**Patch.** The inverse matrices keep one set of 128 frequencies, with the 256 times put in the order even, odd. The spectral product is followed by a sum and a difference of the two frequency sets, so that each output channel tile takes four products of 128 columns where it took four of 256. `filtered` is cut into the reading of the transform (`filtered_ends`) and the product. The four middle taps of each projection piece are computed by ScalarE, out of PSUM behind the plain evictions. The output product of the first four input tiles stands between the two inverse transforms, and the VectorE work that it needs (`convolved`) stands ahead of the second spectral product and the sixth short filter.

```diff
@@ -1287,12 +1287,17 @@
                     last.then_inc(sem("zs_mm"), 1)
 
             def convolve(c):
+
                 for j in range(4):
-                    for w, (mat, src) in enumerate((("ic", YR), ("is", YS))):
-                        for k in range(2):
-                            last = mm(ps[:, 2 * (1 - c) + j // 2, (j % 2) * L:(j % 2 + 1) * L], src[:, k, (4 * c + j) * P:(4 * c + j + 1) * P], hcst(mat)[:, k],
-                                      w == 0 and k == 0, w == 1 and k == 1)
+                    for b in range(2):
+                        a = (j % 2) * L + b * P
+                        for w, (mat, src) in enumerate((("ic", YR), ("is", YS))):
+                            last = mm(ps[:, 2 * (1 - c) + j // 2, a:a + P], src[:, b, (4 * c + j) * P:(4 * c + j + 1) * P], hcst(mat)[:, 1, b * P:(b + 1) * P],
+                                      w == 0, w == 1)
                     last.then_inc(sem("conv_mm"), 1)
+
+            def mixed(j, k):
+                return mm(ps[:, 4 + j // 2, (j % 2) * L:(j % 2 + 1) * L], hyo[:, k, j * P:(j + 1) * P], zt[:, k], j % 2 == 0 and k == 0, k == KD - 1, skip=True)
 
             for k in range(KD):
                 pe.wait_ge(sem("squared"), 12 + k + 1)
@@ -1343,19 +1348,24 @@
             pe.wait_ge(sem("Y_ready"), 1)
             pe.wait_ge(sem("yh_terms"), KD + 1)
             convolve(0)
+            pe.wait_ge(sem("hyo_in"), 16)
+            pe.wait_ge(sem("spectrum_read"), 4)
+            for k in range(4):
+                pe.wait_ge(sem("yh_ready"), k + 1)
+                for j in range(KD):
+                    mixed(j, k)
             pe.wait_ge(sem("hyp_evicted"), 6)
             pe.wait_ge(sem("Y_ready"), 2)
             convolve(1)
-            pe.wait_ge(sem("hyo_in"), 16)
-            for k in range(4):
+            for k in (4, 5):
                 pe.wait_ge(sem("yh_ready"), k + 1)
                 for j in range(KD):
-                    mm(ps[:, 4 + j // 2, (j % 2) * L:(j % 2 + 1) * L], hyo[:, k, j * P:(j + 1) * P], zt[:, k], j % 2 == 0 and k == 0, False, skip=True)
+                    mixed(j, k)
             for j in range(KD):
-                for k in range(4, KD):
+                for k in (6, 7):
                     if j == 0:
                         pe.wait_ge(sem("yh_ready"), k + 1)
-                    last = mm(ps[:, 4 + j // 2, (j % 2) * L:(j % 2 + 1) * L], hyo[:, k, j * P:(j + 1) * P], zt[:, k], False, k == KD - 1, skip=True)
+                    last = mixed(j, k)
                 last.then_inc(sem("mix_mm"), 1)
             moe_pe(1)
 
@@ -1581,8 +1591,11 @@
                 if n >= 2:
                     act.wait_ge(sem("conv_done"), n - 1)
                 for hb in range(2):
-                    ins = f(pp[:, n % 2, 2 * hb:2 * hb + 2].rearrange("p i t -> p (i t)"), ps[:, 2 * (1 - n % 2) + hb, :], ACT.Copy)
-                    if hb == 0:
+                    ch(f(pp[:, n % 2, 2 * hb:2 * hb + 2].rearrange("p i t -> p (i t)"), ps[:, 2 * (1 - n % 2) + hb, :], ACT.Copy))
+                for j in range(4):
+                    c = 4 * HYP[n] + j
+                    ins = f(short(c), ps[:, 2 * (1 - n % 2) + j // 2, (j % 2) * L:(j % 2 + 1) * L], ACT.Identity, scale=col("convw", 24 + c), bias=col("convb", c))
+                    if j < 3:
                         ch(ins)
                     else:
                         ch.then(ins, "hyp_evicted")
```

Your objective:
All the material above is to be returned exactly as it stands.

Response box:
**Patch.** The inverse matrices keep one set of 128 frequencies, with the 256 times put in the order even, odd. The spectral product is followed by a sum and a difference of the two frequency sets, so that each output channel tile takes four products of 128 columns where it took four of 256. `filtered` is cut into the reading of the transform (`filtered_ends`) and the product. The four middle taps of each projection piece are computed by ScalarE, out of PSUM behind the plain evictions. The output product of the first four input tiles stands between the two inverse transforms, and the VectorE work that it needs (`convolved`) stands ahead of the second spectral product and the sixth short filter.

```diff
@@ -1287,12 +1287,17 @@
                     last.then_inc(sem("zs_mm"), 1)
 
             def convolve(c):
+
                 for j in range(4):
-                    for w, (mat, src) in enumerate((("ic", YR), ("is", YS))):
-                        for k in range(2):
-                            last = mm(ps[:, 2 * (1 - c) + j // 2, (j % 2) * L:(j % 2 + 1) * L], src[:, k, (4 * c + j) * P:(4 * c + j + 1) * P], hcst(mat)[:, k],
-                                      w == 0 and k == 0, w == 1 and k == 1)
+                    for b in range(2):
+                        a = (j % 2) * L + b * P
+                        for w, (mat, src) in enumerate((("ic", YR), ("is", YS))):
+                            last = mm(ps[:, 2 * (1 - c) + j // 2, a:a + P], src[:, b, (4 * c + j) * P:(4 * c + j + 1) * P], hcst(mat)[:, 1, b * P:(b + 1) * P],
+                                      w == 0, w == 1)
                     last.then_inc(sem("conv_mm"), 1)
+
+            def mixed(j, k):
+                return mm(ps[:, 4 + j // 2, (j % 2) * L:(j % 2 + 1) * L], hyo[:, k, j * P:(j + 1) * P], zt[:, k], j % 2 == 0 and k == 0, k == KD - 1, skip=True)
 
             for k in range(KD):
                 pe.wait_ge(sem("squared"), 12 + k + 1)
@@ -1343,19 +1348,24 @@
             pe.wait_ge(sem("Y_ready"), 1)
             pe.wait_ge(sem("yh_terms"), KD + 1)
             convolve(0)
+            pe.wait_ge(sem("hyo_in"), 16)
+            pe.wait_ge(sem("spectrum_read"), 4)
+            for k in range(4):
+                pe.wait_ge(sem("yh_ready"), k + 1)
+                for j in range(KD):
+                    mixed(j, k)
             pe.wait_ge(sem("hyp_evicted"), 6)
             pe.wait_ge(sem("Y_ready"), 2)
             convolve(1)
-            pe.wait_ge(sem("hyo_in"), 16)
-            for k in range(4):
+            for k in (4, 5):
                 pe.wait_ge(sem("yh_ready"), k + 1)
                 for j in range(KD):
-                    mm(ps[:, 4 + j // 2, (j % 2) * L:(j % 2 + 1) * L], hyo[:, k, j * P:(j + 1) * P], zt[:, k], j % 2 == 0 and k == 0, False, skip=True)
+                    mixed(j, k)
             for j in range(KD):
-                for k in range(4, KD):
+                for k in (6, 7):
                     if j == 0:
                         pe.wait_ge(sem("yh_ready"), k + 1)
-                    last = mm(ps[:, 4 + j // 2, (j % 2) * L:(j % 2 + 1) * L], hyo[:, k, j * P:(j + 1) * P], zt[:, k], False, k == KD - 1, skip=True)
+                    last = mixed(j, k)
                 last.then_inc(sem("mix_mm"), 1)
             moe_pe(1)
 
@@ -1581,8 +1591,11 @@
                 if n >= 2:
                     act.wait_ge(sem("conv_done"), n - 1)
                 for hb in range(2):
-                    ins = f(pp[:, n % 2, 2 * hb:2 * hb + 2].rearrange("p i t -> p (i t)"), ps[:, 2 * (1 - n % 2) + hb, :], ACT.Copy)
-                    if hb == 0:
+                    ch(f(pp[:, n % 2, 2 * hb:2 * hb + 2].rearrange("p i t -> p (i t)"), ps[:, 2 * (1 - n % 2) + hb, :], ACT.Copy))
+                for j in range(4):
+                    c = 4 * HYP[n] + j
+                    ins = f(short(c), ps[:, 2 * (1 - n % 2) + j // 2, (j % 2) * L:(j % 2 + 1) * L], ACT.Identity, scale=col("convw", 24 + c), bias=col("convb", c))
+                    if j < 3:
                         ch(ins)
                     else:
                         ch.then(ins, "hyp_evicted")
```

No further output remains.